### Available data
[Start of Attachment]

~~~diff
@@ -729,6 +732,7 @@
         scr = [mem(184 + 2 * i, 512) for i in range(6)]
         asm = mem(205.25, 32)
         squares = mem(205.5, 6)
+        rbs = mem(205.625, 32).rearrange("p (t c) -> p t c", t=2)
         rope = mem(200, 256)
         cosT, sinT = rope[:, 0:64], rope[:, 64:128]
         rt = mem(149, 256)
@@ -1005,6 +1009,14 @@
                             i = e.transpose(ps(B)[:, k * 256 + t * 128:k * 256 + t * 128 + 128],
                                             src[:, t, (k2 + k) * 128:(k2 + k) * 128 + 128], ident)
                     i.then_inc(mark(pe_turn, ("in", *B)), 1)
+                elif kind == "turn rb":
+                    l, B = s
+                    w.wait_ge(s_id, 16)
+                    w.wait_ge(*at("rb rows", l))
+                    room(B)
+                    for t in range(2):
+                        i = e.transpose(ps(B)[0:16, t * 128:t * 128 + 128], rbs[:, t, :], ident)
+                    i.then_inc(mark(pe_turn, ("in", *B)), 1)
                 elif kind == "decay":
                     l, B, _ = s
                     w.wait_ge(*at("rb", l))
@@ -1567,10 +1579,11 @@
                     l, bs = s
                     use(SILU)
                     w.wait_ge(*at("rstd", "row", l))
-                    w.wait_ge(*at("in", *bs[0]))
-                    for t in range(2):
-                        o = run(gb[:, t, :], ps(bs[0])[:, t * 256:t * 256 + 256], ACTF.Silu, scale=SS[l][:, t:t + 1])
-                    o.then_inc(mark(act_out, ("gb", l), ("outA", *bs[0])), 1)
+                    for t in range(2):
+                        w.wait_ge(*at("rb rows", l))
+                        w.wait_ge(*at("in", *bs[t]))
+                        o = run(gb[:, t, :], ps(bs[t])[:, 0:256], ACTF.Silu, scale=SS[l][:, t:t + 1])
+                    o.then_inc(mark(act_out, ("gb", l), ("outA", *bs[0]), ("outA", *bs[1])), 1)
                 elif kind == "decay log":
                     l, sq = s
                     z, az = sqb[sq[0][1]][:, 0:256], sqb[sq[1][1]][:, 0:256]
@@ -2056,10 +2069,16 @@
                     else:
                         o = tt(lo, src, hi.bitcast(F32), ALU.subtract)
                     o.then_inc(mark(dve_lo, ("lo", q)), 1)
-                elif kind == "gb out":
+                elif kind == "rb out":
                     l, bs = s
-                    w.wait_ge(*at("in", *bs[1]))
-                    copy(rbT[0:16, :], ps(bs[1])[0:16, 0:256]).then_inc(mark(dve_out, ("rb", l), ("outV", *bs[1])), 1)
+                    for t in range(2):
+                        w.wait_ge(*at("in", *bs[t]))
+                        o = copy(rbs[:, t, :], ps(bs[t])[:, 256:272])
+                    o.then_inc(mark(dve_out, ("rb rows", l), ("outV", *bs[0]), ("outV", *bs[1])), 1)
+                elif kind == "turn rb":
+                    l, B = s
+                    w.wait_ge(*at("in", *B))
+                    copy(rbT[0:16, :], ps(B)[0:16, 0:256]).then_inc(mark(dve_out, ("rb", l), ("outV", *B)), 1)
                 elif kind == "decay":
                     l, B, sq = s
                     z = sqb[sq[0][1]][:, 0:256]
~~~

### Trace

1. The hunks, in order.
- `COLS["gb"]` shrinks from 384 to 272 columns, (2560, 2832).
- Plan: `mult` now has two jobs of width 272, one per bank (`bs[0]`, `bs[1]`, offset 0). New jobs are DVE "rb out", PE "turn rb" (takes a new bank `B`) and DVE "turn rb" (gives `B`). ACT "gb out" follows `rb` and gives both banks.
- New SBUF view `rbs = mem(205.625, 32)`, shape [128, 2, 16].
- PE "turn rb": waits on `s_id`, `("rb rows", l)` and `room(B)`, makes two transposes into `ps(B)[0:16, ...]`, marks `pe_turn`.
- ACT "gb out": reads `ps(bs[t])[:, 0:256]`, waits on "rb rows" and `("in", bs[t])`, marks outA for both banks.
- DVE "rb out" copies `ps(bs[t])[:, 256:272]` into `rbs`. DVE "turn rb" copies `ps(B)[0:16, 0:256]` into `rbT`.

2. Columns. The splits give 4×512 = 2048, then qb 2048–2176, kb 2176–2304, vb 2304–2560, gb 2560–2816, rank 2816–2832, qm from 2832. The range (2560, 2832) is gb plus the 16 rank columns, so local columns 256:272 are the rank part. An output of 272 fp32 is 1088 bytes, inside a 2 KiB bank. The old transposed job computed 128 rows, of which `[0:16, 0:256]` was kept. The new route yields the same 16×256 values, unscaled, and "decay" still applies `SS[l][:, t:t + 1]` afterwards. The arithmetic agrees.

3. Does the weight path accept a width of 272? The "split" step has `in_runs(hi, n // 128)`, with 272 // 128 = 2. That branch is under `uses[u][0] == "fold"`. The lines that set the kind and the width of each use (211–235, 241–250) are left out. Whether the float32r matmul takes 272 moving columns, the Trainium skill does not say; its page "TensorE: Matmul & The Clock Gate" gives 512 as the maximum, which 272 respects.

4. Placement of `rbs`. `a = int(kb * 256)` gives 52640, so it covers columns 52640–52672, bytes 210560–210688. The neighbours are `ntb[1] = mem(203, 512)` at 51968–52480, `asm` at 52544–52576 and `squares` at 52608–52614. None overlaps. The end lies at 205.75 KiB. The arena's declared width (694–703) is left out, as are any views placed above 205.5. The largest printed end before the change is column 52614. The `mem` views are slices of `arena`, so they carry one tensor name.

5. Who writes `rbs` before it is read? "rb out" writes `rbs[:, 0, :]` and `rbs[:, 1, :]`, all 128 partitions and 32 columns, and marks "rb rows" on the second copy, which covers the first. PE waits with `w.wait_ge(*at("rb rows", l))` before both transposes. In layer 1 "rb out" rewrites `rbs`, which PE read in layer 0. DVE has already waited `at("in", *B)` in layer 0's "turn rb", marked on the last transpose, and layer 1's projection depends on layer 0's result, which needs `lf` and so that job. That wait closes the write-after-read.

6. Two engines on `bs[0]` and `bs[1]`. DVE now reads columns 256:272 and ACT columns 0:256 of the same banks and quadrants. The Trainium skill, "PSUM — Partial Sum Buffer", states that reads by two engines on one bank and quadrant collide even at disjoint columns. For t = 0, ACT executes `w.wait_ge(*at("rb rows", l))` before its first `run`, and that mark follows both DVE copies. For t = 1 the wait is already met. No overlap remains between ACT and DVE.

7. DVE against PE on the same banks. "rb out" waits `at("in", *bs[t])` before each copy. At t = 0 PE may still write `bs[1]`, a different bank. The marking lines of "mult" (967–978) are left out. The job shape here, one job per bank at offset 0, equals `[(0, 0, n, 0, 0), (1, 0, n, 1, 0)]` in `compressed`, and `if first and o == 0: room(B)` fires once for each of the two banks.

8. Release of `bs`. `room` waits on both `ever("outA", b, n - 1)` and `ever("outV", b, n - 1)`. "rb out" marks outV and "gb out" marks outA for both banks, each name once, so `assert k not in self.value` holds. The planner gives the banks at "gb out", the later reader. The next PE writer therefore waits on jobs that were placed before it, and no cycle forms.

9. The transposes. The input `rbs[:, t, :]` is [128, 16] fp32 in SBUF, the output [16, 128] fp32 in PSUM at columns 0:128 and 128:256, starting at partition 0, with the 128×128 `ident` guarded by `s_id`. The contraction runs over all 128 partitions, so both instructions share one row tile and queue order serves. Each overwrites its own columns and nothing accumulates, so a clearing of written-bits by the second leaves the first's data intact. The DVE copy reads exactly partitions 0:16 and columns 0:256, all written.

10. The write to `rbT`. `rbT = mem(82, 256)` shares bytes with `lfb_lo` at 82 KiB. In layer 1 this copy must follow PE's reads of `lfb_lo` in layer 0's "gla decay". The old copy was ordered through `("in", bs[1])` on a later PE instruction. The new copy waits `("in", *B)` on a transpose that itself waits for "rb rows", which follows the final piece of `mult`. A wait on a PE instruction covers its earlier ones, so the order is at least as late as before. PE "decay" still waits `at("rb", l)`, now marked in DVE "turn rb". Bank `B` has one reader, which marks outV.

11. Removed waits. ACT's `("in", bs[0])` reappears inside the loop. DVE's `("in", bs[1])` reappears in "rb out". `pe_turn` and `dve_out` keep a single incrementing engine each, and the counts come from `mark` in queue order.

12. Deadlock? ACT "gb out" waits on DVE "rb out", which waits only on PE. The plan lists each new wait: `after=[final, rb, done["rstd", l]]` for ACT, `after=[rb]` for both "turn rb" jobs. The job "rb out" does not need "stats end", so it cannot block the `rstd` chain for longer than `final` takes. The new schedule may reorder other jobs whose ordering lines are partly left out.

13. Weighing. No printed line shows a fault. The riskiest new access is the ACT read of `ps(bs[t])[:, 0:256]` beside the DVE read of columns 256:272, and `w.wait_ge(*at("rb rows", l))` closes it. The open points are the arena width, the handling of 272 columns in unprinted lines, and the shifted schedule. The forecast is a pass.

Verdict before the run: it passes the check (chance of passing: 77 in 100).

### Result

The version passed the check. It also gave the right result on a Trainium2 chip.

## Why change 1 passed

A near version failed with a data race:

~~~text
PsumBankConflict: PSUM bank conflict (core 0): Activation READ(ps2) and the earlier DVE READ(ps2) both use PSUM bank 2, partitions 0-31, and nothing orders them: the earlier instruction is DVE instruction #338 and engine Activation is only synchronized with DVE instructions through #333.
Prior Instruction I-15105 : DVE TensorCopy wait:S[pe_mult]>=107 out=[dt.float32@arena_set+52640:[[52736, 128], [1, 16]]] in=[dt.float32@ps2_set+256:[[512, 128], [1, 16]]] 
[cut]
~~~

[End of Attachment]

### Exercise
Write out only the lines that run from the line containing "columns, (2560, 2832)." through the line containing "gives both banks.", both included, exactly as they appear above.

### Answer area
- `COLS["gb"]` shrinks from 384 to 272 columns, (2560, 2832).
- Plan: `mult` now has two jobs of width 272, one per bank (`bs[0]`, `bs[1]`, offset 0). New jobs are DVE "rb out", PE "turn rb" (takes a new bank `B`) and DVE "turn rb" (gives `B`). ACT "gb out" follows `rb` and gives both banks.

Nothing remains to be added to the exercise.